Action item.
Return exactly the lines of the records below, starting at the line that contains "start=(k < 4), stop=(k" and ending at the line that contains "pe.wait_ge(sum_used, 16 * (n + 1))", with both of those lines kept.

(Recorded data)
= = =

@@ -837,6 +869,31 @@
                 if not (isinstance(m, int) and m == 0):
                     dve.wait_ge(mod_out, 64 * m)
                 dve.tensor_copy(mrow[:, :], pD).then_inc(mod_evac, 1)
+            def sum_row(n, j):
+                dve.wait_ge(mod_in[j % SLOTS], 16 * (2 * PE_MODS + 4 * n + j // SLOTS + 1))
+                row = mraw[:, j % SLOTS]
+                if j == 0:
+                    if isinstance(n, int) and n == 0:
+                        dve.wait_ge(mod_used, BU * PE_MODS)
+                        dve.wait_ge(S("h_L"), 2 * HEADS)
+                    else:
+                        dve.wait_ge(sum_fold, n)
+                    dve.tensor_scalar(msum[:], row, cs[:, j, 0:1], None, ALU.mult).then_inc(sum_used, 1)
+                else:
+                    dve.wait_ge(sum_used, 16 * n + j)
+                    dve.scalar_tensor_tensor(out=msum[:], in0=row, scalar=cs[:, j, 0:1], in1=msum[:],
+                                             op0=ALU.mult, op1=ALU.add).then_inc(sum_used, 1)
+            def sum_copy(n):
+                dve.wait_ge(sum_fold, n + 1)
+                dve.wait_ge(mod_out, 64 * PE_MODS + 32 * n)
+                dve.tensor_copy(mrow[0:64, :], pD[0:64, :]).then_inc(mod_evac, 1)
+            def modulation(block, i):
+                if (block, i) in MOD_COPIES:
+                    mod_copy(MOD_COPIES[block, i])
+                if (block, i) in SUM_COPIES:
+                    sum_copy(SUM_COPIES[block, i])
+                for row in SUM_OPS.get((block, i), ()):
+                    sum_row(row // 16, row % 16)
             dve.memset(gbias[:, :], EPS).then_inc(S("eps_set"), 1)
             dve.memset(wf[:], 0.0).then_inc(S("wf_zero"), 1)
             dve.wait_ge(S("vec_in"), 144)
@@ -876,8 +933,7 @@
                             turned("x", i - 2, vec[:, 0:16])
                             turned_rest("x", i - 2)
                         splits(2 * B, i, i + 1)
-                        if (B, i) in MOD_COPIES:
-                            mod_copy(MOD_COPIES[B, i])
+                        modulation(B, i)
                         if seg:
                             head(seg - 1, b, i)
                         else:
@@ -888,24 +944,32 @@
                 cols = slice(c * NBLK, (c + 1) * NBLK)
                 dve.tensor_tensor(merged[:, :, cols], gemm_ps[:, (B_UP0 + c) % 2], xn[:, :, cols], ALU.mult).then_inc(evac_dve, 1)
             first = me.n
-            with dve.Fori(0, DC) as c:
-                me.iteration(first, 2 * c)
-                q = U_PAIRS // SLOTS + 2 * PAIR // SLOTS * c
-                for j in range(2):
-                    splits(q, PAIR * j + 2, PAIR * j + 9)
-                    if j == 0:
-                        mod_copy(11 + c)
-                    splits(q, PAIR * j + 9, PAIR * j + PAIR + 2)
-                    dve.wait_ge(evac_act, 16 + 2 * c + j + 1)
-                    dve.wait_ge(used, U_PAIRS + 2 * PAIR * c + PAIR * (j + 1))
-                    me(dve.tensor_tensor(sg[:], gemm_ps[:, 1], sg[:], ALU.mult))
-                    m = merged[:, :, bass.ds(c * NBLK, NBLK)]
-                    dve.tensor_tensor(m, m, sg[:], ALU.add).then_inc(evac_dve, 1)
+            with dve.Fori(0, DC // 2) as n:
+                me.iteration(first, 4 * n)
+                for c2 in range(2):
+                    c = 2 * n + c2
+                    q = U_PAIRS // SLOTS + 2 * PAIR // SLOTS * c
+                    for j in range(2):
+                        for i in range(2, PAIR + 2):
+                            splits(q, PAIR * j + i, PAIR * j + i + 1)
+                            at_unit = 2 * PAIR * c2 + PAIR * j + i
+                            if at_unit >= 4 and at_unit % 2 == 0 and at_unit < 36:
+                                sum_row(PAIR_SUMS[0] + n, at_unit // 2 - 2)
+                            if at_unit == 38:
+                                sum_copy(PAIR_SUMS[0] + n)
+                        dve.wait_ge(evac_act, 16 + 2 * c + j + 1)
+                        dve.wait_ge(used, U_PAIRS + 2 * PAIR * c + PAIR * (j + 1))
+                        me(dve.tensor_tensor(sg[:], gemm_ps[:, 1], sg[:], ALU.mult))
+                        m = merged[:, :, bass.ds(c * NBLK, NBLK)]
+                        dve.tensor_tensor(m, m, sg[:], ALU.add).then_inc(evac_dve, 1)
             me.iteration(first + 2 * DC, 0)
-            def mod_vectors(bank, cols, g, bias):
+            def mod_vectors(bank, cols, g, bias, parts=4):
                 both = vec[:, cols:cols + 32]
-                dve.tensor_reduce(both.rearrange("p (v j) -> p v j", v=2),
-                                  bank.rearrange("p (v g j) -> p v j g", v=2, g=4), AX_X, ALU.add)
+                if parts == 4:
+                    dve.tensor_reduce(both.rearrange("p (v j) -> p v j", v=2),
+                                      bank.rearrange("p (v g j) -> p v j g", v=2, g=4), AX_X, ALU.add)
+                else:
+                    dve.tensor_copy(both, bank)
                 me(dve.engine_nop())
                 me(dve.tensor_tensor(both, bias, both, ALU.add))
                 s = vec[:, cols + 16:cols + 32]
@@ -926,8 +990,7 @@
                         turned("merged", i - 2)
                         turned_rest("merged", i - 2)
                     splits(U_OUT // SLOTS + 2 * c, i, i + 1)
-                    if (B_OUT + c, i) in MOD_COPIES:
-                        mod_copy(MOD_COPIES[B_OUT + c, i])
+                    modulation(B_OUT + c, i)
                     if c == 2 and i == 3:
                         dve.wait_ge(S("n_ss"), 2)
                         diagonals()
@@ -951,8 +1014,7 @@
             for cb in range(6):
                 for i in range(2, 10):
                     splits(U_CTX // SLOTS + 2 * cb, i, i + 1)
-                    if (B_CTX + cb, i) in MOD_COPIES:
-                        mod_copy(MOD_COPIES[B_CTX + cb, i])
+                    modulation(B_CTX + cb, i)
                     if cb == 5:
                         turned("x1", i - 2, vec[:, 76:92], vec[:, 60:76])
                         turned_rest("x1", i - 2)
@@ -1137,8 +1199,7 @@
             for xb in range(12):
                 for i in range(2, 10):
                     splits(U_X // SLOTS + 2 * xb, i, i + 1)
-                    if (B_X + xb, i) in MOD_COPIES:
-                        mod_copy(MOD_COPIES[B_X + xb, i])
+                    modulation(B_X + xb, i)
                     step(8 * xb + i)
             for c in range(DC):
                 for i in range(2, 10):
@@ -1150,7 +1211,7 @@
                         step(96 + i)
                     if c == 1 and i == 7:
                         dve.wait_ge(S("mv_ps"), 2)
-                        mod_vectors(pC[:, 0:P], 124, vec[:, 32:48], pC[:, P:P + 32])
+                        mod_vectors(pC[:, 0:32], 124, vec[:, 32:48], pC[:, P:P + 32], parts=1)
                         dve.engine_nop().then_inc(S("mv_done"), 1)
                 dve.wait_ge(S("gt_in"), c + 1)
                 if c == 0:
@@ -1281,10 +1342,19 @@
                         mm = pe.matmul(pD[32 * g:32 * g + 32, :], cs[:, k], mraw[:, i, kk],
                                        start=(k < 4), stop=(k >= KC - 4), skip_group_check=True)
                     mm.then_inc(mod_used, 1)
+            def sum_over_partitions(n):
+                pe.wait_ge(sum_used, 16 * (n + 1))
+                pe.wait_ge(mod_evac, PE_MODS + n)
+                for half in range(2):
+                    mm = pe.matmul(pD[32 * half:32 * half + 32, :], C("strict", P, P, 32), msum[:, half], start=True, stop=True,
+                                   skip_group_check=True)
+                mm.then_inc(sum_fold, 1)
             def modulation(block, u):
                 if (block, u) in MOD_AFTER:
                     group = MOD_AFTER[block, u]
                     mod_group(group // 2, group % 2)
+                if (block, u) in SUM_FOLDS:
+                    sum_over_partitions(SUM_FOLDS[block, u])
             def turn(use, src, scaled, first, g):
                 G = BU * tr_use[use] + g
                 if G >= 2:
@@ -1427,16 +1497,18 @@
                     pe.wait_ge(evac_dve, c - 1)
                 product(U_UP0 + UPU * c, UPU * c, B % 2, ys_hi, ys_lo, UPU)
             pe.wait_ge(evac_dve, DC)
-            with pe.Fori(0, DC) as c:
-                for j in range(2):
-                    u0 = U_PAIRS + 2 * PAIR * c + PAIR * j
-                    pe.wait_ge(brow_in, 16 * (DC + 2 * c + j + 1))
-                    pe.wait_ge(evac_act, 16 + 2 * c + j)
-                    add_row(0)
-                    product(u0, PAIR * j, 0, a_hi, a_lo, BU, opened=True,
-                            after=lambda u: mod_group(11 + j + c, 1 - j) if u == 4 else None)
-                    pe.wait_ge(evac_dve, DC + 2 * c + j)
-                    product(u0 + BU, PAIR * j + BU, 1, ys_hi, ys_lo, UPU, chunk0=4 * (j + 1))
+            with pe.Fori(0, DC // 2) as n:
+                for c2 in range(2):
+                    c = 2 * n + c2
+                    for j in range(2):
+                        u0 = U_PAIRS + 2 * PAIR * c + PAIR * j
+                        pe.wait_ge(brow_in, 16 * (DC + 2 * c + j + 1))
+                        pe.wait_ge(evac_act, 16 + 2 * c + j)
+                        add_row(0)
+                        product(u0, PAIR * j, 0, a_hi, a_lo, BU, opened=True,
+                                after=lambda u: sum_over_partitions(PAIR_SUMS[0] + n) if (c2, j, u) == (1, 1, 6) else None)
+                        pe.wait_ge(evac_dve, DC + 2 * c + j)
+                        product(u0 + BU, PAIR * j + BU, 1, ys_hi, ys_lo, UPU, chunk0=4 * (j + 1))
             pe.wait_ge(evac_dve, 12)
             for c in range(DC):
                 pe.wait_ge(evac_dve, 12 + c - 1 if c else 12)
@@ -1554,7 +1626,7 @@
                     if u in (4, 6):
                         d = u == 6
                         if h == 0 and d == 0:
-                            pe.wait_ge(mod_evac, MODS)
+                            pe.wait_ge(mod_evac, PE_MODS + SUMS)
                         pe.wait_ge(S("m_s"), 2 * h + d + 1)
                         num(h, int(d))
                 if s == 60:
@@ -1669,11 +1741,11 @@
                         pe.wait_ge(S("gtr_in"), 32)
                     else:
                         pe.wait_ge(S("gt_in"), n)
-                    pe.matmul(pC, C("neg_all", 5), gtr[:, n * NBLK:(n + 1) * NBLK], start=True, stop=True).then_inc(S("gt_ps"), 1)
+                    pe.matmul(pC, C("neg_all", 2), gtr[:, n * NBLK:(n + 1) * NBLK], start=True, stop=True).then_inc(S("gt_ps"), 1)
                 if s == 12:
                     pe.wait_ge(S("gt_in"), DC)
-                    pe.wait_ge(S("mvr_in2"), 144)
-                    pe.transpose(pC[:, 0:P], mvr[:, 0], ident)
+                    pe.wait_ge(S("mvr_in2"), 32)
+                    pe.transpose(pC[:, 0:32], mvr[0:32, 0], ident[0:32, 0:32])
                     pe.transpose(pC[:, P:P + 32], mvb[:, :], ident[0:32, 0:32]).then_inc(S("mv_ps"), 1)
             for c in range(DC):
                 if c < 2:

= = =

Answer to this exercise.
                                        start=(k < 4), stop=(k >= KC - 4), skip_group_check=True)
                     mm.then_inc(mod_used, 1)
+            def sum_over_partitions(n):
+                pe.wait_ge(sum_used, 16 * (n + 1))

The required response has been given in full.